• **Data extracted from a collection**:
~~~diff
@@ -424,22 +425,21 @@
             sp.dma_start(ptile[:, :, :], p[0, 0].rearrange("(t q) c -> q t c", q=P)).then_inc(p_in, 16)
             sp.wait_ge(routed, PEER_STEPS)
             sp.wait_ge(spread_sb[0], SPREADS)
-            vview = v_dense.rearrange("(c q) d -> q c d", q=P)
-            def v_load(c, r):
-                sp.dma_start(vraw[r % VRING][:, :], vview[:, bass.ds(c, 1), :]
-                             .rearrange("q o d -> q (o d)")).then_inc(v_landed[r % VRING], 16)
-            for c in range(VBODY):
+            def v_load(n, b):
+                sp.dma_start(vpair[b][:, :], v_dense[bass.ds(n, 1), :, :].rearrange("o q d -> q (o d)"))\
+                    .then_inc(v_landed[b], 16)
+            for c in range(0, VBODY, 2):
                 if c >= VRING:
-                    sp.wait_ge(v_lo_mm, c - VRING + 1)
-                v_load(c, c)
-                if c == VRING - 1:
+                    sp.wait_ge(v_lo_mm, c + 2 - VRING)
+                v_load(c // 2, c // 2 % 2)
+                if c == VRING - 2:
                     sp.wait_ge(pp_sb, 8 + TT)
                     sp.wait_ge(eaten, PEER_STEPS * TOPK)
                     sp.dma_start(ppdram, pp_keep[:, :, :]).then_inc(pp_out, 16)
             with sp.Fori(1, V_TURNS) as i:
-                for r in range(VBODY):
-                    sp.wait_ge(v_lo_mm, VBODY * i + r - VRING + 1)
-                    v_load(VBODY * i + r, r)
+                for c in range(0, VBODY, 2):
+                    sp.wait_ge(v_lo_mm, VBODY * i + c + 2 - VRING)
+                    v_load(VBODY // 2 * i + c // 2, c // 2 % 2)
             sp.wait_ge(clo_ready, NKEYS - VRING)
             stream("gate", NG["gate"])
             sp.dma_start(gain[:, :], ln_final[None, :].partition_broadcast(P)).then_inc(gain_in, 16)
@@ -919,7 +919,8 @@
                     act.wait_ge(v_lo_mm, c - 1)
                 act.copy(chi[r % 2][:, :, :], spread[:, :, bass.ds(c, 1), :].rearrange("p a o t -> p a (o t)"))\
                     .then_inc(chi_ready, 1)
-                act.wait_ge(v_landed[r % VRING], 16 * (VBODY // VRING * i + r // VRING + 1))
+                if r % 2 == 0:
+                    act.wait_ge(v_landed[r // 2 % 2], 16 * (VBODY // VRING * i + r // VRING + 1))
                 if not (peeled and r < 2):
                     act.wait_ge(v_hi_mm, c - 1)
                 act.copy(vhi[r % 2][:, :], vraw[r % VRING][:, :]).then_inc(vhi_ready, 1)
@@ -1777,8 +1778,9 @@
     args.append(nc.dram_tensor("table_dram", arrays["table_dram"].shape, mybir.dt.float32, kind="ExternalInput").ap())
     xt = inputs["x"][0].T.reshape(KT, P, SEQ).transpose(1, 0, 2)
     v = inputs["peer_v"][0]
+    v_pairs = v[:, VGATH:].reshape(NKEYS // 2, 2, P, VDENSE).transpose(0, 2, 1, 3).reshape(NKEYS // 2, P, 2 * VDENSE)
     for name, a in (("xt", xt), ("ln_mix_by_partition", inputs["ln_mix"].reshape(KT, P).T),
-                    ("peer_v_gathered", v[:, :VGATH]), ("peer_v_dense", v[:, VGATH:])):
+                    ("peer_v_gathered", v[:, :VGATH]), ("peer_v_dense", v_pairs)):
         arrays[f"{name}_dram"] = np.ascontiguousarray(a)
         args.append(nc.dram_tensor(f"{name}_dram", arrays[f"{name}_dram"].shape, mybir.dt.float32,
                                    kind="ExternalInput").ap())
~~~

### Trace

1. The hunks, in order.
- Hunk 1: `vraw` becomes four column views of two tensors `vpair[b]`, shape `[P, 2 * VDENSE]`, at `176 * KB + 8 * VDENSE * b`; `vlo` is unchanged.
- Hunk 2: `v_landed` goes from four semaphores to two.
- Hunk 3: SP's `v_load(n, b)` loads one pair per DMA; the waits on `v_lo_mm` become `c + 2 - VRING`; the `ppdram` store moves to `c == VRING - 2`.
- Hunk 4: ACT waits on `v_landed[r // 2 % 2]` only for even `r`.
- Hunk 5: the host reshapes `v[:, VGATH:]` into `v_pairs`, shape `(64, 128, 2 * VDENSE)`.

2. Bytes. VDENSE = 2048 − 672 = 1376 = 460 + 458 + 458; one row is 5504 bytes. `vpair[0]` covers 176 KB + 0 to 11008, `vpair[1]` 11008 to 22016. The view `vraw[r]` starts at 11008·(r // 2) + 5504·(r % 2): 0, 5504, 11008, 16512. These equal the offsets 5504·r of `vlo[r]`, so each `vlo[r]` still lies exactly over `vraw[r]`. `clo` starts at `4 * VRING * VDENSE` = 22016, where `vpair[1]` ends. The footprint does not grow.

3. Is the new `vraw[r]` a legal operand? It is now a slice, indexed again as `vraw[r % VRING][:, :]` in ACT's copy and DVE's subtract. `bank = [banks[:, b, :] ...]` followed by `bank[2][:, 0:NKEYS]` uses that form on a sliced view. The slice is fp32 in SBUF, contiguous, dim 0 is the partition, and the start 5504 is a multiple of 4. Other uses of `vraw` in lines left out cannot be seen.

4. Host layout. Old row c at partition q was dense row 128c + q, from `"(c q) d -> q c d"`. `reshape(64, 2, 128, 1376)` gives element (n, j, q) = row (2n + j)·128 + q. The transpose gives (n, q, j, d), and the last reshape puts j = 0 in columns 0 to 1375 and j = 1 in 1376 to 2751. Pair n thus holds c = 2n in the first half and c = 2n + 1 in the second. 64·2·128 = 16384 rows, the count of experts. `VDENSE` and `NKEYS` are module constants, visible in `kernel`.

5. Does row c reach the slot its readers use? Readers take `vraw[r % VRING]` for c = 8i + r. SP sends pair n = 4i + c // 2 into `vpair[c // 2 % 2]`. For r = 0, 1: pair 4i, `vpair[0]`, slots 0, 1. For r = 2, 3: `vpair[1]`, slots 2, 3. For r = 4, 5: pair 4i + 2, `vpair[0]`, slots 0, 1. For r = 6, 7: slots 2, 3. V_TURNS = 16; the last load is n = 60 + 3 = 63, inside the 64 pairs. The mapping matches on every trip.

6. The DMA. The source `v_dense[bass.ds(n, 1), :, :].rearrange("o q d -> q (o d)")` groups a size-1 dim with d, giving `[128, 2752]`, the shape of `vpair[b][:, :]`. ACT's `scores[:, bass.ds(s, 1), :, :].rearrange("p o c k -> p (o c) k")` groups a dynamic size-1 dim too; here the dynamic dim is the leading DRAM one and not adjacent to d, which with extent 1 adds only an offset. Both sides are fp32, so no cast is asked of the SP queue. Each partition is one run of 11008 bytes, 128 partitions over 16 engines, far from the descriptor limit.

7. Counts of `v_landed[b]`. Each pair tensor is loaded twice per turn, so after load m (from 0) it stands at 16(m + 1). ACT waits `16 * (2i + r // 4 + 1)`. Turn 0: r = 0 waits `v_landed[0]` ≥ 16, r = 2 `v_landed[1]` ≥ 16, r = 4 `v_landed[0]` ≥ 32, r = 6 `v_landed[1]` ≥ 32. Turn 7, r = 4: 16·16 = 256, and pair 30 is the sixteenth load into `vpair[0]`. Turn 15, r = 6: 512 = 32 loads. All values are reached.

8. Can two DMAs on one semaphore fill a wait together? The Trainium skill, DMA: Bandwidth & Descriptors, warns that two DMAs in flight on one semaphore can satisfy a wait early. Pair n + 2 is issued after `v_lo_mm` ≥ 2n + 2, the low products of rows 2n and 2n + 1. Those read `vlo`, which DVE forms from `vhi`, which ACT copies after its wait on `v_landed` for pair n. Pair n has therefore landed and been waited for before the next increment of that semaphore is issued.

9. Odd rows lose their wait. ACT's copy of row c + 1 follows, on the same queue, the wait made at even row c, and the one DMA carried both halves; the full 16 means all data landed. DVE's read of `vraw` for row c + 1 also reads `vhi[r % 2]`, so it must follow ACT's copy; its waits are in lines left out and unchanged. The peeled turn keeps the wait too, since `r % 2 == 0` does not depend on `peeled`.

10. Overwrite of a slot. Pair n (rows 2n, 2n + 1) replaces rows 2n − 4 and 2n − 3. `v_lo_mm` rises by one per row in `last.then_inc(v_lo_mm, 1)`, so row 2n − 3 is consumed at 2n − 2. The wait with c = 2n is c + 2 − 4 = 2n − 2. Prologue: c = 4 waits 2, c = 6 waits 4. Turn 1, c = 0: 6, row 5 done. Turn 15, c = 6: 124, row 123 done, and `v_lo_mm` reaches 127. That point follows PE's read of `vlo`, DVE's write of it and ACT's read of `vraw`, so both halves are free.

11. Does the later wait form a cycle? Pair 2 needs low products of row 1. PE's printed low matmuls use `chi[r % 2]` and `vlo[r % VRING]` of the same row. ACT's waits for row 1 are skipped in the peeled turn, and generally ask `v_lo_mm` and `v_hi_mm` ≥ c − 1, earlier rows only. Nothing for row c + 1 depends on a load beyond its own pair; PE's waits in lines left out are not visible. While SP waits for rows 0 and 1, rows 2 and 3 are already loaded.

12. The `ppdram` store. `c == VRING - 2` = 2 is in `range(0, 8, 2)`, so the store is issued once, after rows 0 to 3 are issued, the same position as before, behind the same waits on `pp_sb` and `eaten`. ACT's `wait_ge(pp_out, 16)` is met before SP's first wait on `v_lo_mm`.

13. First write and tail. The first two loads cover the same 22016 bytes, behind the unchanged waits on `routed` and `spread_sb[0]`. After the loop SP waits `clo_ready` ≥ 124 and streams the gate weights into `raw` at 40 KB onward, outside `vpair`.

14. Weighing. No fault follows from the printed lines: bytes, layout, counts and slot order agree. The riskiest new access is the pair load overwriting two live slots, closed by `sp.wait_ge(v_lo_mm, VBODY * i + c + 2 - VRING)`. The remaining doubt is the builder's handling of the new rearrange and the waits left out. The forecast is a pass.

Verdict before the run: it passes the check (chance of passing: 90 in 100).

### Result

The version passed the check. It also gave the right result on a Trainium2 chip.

• **INSTRUCTIONS TO FOLLOW**:
Among the entries above, the line containing "1. The hunks, in order.", the line containing "2. Bytes. VDENSE", and all lines between them are to be restated word for word; nothing else belongs in the reply.

• **RESPONSE BELOW**:
1. The hunks, in order.
- Hunk 1: `vraw` becomes four column views of two tensors `vpair[b]`, shape `[P, 2 * VDENSE]`, at `176 * KB + 8 * VDENSE * b`; `vlo` is unchanged.
- Hunk 2: `v_landed` goes from four semaphores to two.
- Hunk 3: SP's `v_load(n, b)` loads one pair per DMA; the waits on `v_lo_mm` become `c + 2 - VRING`; the `ppdram` store moves to `c == VRING - 2`.
- Hunk 4: ACT waits on `v_landed[r // 2 % 2]` only for even `r`.
- Hunk 5: the host reshapes `v[:, VGATH:]` into `v_pairs`, shape `(64, 128, 2 * VDENSE)`.

2. Bytes. VDENSE = 2048 − 672 = 1376 = 460 + 458 + 458; one row is 5504 bytes. `vpair[0]` covers 176 KB + 0 to 11008, `vpair[1]` 11008 to 22016. The view `vraw[r]` starts at 11008·(r // 2) + 5504·(r % 2): 0, 5504, 11008, 16512. These equal the offsets 5504·r of `vlo[r]`, so each `vlo[r]` still lies exactly over `vraw[r]`. `clo` starts at `4 * VRING * VDENSE` = 22016, where `vpair[1]` ends. The footprint does not grow.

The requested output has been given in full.